Scan the records for the string "banks" and state how many lines contain it, using the number alone.

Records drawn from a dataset
-- Opening Marker --

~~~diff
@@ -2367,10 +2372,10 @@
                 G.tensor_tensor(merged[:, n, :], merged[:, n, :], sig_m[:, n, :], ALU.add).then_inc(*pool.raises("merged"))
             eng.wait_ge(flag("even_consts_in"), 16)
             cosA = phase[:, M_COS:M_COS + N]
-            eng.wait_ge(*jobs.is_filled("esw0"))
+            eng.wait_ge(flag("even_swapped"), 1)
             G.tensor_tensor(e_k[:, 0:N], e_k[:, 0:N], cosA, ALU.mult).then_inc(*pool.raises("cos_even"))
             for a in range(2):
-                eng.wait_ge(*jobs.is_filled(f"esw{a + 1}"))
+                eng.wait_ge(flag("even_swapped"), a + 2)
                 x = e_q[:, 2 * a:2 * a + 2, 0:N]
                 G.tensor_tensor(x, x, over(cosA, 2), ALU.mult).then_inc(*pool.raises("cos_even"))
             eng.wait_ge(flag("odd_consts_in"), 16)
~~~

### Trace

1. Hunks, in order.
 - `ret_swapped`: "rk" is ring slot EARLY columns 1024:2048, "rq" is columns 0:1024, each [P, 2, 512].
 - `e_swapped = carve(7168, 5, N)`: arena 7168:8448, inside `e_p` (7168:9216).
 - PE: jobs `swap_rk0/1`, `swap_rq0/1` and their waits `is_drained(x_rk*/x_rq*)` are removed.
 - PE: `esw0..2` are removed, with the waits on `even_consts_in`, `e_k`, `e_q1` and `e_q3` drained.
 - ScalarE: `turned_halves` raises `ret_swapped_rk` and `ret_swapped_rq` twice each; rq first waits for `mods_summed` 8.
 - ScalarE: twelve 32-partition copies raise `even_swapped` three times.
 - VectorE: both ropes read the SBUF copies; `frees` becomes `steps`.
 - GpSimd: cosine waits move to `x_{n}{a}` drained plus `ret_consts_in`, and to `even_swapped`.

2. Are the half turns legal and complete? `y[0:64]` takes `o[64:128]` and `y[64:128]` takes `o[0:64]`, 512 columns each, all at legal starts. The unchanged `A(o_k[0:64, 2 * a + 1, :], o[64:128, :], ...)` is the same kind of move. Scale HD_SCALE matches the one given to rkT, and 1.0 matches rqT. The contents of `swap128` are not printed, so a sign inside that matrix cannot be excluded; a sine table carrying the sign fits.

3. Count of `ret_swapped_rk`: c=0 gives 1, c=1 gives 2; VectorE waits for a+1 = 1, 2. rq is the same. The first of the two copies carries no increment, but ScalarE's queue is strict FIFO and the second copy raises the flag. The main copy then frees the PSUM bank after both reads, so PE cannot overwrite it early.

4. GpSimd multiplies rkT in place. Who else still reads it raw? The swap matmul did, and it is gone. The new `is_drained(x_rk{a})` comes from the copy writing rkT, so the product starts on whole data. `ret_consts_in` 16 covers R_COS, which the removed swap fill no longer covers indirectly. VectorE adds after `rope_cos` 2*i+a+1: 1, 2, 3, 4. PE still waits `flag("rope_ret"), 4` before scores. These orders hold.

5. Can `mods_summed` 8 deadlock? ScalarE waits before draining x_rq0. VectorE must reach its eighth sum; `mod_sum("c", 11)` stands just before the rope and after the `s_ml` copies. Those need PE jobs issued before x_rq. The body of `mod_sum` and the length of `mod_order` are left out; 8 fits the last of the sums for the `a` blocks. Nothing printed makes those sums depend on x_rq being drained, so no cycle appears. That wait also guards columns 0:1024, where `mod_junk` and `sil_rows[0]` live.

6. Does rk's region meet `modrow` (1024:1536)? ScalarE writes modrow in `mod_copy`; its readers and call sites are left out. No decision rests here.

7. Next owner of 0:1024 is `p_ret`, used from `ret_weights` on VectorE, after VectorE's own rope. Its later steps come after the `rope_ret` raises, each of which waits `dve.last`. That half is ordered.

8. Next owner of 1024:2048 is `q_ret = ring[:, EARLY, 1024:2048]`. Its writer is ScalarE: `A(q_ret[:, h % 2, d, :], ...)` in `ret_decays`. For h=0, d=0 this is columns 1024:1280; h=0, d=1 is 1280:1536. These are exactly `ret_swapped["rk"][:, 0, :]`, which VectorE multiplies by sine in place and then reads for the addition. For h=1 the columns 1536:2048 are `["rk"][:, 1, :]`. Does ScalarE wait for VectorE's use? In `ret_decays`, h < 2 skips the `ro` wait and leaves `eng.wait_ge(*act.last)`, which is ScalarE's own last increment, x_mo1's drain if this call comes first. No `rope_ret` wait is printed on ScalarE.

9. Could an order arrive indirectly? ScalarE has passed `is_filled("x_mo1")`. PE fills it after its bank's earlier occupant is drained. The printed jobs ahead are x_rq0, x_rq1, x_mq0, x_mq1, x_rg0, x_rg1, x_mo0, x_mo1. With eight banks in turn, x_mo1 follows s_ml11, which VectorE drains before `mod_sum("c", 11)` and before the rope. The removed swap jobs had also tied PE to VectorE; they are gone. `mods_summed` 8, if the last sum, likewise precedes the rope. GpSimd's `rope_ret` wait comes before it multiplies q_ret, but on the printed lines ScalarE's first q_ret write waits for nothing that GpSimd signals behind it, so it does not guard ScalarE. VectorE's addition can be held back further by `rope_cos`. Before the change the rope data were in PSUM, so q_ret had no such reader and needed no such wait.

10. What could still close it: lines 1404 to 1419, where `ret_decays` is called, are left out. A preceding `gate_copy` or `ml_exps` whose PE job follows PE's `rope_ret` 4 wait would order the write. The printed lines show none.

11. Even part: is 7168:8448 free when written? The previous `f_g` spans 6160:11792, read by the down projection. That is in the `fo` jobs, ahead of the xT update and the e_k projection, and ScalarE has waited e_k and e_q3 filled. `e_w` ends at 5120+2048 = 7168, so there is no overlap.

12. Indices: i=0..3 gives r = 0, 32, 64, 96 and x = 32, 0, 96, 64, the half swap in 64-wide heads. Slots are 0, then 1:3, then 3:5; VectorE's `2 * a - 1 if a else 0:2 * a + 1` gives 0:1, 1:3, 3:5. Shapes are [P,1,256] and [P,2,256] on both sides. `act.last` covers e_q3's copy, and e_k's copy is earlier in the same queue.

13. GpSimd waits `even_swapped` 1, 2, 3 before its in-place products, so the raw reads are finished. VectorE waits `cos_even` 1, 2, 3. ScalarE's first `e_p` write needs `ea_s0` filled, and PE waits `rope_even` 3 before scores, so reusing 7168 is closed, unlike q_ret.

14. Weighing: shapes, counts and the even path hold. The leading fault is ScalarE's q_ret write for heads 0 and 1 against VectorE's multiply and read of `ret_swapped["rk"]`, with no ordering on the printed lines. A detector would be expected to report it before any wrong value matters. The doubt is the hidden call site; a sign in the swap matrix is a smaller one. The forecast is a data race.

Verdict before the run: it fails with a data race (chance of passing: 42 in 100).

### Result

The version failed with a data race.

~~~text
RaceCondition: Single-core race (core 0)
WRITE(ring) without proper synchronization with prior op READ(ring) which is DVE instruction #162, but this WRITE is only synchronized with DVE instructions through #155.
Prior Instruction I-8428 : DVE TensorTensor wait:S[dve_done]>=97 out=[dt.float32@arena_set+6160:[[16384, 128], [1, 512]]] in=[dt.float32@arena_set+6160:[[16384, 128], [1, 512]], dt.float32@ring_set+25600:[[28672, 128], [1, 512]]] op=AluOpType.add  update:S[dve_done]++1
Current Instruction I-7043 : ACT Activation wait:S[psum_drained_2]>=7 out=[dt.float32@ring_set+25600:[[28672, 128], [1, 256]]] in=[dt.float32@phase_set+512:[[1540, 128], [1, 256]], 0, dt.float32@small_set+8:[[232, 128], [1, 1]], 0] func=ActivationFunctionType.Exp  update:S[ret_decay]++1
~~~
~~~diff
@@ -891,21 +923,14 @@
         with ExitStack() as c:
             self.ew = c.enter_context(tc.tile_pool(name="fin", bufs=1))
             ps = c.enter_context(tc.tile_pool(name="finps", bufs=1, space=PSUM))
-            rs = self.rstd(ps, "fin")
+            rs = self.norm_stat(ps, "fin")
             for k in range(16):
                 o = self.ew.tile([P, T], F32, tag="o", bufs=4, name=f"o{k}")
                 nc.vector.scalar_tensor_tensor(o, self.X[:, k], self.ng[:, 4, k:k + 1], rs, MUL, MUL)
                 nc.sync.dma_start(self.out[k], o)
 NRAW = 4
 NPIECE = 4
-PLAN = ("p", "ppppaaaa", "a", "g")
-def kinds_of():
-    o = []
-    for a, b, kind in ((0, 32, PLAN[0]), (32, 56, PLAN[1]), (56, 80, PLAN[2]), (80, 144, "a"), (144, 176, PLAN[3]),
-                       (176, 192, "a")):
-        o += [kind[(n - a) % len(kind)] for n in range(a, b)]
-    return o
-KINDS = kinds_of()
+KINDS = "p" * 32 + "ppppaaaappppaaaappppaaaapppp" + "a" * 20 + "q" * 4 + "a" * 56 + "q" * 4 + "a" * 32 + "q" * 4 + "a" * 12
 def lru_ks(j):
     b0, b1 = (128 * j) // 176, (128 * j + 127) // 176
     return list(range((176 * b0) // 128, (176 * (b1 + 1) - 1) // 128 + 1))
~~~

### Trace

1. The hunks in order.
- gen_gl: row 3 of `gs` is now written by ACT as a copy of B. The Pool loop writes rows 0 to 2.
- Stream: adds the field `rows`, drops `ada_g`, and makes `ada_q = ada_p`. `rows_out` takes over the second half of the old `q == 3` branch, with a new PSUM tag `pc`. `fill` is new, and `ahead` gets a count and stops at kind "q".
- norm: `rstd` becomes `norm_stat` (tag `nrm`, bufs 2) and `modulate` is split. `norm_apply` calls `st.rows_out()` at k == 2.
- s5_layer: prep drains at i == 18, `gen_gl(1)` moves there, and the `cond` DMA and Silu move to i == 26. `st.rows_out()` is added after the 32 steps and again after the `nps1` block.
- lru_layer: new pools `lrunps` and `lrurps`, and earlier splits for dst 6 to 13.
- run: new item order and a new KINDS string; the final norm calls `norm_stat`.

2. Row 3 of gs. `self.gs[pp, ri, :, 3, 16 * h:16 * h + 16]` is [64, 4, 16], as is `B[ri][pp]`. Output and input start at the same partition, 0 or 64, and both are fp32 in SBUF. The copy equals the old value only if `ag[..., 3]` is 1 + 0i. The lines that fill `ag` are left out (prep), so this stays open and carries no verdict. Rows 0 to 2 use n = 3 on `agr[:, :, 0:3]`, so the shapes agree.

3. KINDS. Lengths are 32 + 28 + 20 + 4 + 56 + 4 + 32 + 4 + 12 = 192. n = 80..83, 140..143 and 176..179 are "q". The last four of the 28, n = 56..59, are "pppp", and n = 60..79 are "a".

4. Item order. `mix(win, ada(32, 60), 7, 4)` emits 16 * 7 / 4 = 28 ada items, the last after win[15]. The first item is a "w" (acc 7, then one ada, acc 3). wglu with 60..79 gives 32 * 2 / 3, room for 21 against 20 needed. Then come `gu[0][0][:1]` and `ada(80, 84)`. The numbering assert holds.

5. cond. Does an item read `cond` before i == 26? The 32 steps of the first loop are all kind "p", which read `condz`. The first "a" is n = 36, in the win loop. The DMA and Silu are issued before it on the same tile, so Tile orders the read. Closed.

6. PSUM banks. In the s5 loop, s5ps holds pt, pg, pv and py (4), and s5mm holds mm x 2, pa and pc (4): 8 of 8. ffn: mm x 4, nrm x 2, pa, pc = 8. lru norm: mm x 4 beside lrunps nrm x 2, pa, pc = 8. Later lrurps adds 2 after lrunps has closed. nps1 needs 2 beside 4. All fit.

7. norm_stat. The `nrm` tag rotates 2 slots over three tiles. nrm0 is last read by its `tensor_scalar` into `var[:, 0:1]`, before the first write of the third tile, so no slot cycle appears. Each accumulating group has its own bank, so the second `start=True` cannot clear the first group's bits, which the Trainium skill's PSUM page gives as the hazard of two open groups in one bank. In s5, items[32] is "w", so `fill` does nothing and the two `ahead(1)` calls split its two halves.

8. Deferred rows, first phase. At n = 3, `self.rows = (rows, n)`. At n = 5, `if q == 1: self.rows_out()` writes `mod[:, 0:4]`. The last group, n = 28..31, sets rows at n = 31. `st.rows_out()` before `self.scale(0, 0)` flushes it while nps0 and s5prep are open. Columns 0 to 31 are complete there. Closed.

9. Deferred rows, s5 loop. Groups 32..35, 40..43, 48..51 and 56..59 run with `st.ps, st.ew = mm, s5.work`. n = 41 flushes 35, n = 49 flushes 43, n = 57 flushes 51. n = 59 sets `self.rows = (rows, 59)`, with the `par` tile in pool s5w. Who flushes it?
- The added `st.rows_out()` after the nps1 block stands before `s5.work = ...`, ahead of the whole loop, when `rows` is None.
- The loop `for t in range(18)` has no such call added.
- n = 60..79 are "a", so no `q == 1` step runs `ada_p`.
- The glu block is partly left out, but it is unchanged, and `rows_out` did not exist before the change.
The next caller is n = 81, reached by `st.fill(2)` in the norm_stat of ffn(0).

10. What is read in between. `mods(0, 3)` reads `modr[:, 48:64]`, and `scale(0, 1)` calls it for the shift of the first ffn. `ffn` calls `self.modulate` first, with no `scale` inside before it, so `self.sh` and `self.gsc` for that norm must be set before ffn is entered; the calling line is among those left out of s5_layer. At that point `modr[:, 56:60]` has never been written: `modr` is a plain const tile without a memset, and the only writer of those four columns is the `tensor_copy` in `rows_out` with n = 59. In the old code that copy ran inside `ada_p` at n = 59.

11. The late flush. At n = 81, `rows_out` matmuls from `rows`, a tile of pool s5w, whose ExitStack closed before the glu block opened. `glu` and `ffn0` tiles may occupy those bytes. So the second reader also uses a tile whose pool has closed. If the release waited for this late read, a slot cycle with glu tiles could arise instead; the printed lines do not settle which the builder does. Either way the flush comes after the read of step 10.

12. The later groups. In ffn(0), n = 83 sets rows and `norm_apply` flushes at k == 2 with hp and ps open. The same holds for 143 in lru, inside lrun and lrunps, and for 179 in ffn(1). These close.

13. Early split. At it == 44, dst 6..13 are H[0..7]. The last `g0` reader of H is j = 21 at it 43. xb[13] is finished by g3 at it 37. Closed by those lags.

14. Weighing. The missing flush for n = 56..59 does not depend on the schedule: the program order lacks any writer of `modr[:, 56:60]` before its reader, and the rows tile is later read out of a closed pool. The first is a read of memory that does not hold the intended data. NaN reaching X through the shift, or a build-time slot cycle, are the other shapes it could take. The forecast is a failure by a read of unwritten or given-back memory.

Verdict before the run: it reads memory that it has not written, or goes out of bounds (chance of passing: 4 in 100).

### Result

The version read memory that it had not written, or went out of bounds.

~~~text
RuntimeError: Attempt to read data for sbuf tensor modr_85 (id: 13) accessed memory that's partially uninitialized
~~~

-- Closing Marker --

WRITTEN RESPONSE: 2